+++ SUPPLIED MATERIAL

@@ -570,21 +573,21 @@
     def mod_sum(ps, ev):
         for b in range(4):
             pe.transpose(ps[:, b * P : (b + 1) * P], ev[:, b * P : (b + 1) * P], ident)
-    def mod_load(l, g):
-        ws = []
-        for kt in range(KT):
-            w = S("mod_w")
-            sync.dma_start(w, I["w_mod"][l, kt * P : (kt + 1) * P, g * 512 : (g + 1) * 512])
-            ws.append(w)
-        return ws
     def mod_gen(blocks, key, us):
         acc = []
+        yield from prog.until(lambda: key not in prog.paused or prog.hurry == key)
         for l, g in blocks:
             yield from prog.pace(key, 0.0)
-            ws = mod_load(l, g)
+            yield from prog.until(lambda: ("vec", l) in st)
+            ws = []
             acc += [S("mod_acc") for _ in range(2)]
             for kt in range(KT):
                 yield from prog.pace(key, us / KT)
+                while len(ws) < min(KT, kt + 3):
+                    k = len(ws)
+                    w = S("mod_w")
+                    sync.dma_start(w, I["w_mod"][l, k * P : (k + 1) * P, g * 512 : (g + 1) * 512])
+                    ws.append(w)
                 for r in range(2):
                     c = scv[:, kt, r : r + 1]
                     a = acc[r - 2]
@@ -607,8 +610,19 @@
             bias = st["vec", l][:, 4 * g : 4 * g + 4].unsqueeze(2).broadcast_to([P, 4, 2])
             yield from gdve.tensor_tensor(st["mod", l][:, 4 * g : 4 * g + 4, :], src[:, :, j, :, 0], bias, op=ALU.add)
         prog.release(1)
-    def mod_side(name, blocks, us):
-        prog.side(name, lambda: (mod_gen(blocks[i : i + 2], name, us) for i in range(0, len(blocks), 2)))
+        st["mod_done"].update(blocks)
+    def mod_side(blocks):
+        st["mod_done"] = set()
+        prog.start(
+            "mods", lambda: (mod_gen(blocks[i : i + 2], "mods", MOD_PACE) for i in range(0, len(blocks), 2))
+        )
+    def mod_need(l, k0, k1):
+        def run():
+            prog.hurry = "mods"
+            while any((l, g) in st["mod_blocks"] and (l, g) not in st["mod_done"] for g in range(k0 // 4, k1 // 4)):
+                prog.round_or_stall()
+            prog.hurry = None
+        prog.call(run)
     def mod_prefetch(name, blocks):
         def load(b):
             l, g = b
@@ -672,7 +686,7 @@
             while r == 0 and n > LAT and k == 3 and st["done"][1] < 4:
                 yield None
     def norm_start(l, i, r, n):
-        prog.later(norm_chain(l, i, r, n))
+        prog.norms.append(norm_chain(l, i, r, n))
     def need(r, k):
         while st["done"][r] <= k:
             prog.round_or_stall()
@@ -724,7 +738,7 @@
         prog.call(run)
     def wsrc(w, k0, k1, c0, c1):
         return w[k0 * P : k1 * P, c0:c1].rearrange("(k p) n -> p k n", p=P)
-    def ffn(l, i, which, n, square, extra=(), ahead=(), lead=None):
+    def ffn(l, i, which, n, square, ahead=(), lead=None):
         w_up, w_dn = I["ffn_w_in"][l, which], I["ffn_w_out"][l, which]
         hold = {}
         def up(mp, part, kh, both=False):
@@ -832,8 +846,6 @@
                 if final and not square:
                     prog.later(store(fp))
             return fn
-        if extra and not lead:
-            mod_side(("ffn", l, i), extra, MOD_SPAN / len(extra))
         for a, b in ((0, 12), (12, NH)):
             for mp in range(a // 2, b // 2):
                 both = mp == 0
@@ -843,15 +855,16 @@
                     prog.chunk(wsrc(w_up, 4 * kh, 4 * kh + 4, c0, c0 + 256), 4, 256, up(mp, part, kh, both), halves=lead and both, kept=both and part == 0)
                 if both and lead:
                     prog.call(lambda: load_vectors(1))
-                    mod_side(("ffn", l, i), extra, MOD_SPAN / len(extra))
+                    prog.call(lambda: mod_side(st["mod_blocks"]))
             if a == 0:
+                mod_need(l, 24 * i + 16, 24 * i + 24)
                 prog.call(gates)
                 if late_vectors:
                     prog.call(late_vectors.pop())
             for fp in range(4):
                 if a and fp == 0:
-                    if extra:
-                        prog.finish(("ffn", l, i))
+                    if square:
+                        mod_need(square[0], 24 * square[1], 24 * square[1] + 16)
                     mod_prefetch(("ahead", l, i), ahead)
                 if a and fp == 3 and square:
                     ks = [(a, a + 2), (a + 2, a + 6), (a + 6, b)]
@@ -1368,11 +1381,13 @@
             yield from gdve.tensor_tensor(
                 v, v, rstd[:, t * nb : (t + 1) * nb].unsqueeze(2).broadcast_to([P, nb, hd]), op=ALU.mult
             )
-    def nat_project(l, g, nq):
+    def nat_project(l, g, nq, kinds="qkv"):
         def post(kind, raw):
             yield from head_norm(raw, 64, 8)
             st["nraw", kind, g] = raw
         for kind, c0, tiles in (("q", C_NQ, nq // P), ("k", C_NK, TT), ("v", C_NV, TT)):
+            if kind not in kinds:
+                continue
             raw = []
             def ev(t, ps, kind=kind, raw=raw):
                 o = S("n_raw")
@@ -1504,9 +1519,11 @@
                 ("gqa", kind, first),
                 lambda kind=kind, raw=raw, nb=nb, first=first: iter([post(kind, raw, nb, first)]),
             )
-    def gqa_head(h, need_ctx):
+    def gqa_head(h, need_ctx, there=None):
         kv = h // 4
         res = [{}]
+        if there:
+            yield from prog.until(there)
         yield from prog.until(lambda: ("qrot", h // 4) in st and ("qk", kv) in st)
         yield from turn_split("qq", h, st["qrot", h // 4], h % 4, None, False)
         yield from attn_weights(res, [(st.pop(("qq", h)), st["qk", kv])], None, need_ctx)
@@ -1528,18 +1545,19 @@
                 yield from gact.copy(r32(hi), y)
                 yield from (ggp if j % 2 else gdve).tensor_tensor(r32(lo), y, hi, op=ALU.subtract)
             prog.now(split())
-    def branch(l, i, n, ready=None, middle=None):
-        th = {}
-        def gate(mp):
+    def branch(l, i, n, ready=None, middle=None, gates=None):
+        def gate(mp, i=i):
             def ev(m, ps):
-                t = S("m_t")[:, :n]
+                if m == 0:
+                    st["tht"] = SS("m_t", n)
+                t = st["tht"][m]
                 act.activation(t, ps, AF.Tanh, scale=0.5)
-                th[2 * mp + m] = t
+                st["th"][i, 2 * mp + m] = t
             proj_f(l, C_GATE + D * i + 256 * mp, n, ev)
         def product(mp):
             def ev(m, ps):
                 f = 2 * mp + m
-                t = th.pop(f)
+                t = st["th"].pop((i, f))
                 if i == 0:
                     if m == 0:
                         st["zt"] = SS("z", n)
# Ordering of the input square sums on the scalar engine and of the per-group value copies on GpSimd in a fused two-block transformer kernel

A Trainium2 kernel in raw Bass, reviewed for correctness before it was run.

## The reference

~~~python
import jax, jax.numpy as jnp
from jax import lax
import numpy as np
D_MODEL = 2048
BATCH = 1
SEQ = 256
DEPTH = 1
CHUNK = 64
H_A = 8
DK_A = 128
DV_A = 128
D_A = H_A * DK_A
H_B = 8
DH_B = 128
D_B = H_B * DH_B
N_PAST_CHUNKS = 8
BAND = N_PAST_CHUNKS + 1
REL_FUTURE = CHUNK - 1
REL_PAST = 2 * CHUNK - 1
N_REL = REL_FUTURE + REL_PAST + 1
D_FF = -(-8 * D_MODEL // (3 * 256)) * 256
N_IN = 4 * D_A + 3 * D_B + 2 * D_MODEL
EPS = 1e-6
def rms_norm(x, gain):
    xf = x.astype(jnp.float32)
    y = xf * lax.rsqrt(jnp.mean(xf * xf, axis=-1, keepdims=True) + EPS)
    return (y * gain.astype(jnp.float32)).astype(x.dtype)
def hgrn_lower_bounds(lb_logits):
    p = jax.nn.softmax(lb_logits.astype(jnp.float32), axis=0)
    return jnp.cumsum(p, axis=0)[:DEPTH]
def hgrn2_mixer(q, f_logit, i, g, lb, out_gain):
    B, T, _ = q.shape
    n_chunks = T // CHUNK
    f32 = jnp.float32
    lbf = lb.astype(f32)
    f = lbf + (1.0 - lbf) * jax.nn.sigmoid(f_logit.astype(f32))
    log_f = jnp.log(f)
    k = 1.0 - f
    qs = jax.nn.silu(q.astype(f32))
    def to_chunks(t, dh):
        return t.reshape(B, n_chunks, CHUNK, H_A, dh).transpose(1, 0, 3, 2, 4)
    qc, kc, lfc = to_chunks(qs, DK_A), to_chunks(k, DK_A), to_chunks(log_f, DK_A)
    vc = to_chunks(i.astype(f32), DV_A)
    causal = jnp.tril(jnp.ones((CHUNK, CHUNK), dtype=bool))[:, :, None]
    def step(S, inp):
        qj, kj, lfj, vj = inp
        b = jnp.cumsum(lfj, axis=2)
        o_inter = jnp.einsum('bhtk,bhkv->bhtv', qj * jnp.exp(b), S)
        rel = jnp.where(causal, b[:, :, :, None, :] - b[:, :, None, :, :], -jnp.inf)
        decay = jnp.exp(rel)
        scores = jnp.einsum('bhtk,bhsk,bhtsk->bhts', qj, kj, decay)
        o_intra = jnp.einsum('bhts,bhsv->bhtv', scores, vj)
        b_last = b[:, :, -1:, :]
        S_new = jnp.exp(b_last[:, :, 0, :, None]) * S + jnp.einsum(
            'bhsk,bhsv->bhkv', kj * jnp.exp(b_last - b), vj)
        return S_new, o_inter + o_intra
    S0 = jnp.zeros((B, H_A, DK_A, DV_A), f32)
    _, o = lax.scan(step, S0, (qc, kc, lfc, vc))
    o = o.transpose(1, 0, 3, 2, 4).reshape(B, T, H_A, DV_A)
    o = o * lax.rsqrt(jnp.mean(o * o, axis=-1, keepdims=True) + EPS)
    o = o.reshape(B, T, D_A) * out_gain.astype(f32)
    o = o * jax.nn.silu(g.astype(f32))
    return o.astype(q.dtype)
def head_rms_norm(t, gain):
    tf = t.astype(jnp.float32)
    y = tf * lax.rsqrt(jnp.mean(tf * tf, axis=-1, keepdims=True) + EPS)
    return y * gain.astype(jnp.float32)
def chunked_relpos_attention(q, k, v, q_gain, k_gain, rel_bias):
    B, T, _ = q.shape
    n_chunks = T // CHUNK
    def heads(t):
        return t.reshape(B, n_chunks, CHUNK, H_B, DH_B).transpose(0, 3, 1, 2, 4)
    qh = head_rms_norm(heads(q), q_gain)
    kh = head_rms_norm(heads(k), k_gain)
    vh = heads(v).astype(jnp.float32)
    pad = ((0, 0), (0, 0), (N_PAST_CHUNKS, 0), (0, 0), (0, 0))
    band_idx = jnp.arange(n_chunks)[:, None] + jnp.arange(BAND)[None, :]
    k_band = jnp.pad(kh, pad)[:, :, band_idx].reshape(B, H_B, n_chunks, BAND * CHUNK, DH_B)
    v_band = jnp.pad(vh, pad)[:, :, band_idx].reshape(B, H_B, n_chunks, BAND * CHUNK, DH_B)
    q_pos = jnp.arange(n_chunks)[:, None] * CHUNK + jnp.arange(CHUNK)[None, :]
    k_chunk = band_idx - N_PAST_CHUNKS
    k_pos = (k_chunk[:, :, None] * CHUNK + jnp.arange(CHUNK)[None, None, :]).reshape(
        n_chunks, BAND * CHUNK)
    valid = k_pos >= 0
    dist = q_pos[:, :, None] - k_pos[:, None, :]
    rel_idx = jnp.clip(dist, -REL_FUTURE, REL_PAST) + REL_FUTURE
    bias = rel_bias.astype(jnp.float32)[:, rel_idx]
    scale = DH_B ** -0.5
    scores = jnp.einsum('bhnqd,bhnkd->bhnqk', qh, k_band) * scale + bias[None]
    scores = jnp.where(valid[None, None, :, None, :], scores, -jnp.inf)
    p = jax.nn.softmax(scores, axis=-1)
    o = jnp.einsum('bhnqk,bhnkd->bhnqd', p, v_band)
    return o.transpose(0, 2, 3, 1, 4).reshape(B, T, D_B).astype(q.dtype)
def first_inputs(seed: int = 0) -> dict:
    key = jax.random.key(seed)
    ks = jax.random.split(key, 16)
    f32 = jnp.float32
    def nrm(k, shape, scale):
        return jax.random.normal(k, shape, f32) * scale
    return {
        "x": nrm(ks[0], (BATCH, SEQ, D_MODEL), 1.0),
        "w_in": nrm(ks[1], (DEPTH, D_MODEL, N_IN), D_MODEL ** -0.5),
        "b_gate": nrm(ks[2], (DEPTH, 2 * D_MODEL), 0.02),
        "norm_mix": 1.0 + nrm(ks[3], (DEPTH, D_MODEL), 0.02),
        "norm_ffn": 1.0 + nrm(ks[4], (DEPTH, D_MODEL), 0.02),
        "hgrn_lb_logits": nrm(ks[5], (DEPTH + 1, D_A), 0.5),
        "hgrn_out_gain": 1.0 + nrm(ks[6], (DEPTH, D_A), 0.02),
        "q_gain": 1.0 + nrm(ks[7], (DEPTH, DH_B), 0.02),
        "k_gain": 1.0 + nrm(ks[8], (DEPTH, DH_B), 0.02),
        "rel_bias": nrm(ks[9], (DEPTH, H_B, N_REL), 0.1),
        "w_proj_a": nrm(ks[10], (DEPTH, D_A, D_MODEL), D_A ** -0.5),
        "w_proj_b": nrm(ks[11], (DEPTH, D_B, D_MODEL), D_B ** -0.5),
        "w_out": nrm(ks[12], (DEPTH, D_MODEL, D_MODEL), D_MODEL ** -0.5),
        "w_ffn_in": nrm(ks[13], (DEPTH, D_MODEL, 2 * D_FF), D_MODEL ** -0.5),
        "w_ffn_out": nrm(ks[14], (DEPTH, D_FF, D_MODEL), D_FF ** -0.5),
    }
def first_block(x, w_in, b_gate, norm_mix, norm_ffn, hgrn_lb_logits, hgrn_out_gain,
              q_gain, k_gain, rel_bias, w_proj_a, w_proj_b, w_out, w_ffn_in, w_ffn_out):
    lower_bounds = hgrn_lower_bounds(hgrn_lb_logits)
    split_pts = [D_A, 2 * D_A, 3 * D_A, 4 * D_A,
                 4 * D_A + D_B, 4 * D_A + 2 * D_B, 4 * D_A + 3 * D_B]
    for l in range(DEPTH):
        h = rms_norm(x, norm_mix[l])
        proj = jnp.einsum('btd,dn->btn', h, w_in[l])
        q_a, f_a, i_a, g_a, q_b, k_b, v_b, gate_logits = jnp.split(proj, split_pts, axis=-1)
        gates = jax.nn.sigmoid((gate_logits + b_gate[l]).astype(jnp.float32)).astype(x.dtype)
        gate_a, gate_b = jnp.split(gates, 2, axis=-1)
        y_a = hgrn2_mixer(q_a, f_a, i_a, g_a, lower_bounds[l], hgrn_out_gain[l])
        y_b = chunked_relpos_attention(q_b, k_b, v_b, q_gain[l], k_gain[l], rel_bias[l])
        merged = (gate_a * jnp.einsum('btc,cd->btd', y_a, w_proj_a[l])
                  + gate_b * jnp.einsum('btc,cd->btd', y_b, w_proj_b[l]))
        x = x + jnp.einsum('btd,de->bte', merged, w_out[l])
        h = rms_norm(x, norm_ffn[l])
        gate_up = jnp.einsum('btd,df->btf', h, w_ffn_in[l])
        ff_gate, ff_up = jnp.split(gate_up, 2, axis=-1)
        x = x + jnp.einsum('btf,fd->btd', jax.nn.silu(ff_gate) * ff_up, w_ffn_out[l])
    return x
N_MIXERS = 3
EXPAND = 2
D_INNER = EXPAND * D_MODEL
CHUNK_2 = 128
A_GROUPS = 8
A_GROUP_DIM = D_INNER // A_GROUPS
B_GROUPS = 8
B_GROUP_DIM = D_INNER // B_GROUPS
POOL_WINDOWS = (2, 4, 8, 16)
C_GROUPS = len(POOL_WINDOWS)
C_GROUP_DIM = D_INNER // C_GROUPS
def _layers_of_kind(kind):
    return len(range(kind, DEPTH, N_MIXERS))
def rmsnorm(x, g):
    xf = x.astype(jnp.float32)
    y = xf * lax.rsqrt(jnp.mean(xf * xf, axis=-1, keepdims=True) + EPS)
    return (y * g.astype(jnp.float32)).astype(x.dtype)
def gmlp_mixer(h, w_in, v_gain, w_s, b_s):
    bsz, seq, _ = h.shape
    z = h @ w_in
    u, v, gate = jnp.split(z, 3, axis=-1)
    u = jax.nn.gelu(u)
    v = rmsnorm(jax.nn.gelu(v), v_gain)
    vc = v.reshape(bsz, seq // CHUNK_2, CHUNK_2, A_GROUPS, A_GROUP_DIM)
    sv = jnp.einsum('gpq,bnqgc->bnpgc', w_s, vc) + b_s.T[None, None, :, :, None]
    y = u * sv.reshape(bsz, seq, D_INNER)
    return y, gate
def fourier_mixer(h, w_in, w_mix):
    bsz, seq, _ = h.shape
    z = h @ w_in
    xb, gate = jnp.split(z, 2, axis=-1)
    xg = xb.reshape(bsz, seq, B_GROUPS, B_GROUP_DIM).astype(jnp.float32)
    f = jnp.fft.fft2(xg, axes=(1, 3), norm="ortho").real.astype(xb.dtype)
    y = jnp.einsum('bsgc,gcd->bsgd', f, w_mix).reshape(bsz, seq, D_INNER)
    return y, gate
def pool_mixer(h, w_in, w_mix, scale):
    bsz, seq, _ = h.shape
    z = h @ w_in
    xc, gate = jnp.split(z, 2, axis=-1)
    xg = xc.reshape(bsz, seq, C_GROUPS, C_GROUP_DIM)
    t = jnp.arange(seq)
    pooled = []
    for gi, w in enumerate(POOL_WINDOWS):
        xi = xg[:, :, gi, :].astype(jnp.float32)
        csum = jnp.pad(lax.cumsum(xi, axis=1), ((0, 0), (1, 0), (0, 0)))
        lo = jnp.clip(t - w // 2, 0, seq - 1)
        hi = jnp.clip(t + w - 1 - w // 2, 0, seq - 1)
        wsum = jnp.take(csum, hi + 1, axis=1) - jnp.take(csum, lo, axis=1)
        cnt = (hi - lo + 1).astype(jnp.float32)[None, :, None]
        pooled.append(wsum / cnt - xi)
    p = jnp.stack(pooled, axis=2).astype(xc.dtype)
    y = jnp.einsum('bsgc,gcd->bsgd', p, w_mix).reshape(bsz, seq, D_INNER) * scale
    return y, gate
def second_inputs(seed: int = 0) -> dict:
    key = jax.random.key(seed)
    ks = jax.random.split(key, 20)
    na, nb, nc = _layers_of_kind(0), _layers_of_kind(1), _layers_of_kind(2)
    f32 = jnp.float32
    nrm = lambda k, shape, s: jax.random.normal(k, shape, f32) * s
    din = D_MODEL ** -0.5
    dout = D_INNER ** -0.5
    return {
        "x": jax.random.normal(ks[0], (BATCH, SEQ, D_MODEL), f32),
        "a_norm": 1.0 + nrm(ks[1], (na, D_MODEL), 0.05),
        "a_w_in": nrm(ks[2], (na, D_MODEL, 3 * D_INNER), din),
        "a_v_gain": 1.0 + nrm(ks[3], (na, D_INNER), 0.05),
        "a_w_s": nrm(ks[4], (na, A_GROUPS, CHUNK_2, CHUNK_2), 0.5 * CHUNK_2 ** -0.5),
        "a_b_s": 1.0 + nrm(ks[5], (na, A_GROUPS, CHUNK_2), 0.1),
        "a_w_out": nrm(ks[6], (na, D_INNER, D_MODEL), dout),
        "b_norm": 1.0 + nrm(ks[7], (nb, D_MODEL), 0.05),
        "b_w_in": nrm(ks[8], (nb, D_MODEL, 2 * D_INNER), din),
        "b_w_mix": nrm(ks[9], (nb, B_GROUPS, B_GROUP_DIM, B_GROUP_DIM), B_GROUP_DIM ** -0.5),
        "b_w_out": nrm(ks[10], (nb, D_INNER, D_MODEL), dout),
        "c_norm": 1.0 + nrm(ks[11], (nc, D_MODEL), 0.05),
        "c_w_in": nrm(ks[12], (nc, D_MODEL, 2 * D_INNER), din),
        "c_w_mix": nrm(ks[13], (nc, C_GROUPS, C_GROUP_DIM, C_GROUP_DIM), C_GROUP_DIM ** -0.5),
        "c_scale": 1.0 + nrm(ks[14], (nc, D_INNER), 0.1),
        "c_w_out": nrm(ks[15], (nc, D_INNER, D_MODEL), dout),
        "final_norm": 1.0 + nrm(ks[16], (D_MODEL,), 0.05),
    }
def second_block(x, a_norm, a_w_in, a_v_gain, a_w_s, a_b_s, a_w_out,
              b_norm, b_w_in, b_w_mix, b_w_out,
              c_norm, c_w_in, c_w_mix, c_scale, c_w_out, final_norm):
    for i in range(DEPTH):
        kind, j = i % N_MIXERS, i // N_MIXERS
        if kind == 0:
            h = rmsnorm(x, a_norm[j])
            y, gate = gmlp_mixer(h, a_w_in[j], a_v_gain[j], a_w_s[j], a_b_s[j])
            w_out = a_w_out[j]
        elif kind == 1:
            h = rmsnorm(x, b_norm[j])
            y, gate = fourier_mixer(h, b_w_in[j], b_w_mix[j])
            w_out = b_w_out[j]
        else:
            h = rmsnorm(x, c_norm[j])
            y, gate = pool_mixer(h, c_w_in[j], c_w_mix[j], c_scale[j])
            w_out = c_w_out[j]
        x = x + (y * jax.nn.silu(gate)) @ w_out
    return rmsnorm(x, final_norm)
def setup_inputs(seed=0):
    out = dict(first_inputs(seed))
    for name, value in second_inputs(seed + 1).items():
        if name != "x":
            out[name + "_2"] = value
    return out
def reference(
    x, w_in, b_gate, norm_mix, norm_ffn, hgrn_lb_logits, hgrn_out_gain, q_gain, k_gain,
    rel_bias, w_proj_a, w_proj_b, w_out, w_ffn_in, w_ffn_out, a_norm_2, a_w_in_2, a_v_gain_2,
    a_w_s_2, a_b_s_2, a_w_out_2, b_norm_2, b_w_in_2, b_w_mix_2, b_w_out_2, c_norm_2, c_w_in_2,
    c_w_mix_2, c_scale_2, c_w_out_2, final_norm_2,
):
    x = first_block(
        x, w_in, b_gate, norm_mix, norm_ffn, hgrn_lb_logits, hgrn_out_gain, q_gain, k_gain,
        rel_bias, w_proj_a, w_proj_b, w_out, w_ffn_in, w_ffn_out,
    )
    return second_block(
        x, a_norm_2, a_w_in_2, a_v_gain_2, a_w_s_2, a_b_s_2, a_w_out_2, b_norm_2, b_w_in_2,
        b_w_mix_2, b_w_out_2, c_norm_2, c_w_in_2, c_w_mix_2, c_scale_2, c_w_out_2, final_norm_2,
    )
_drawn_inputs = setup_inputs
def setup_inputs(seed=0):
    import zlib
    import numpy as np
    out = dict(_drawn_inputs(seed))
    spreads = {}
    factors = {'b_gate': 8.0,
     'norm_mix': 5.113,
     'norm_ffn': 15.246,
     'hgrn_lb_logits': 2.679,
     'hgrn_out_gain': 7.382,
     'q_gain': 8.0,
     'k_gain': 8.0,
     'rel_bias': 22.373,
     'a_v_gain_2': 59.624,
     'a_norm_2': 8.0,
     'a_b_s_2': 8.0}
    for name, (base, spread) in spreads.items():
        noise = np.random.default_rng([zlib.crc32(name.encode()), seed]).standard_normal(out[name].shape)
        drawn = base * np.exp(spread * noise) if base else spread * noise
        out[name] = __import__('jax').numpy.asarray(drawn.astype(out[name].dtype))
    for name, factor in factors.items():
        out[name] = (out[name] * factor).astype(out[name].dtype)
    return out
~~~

++++++

- **WORK INSTRUCTIONS**
In restating the data, begin at its first line, reproduce each line word for word, and conclude with the line that contains "ws = mod_load(l, g)".

- **RESPONSE BELOW**
@@ -570,21 +573,21 @@
     def mod_sum(ps, ev):
         for b in range(4):
             pe.transpose(ps[:, b * P : (b + 1) * P], ev[:, b * P : (b + 1) * P], ident)
-    def mod_load(l, g):
-        ws = []
-        for kt in range(KT):
-            w = S("mod_w")
-            sync.dma_start(w, I["w_mod"][l, kt * P : (kt + 1) * P, g * 512 : (g + 1) * 512])
-            ws.append(w)
-        return ws
     def mod_gen(blocks, key, us):
         acc = []
+        yield from prog.until(lambda: key not in prog.paused or prog.hurry == key)
         for l, g in blocks:
             yield from prog.pace(key, 0.0)
-            ws = mod_load(l, g)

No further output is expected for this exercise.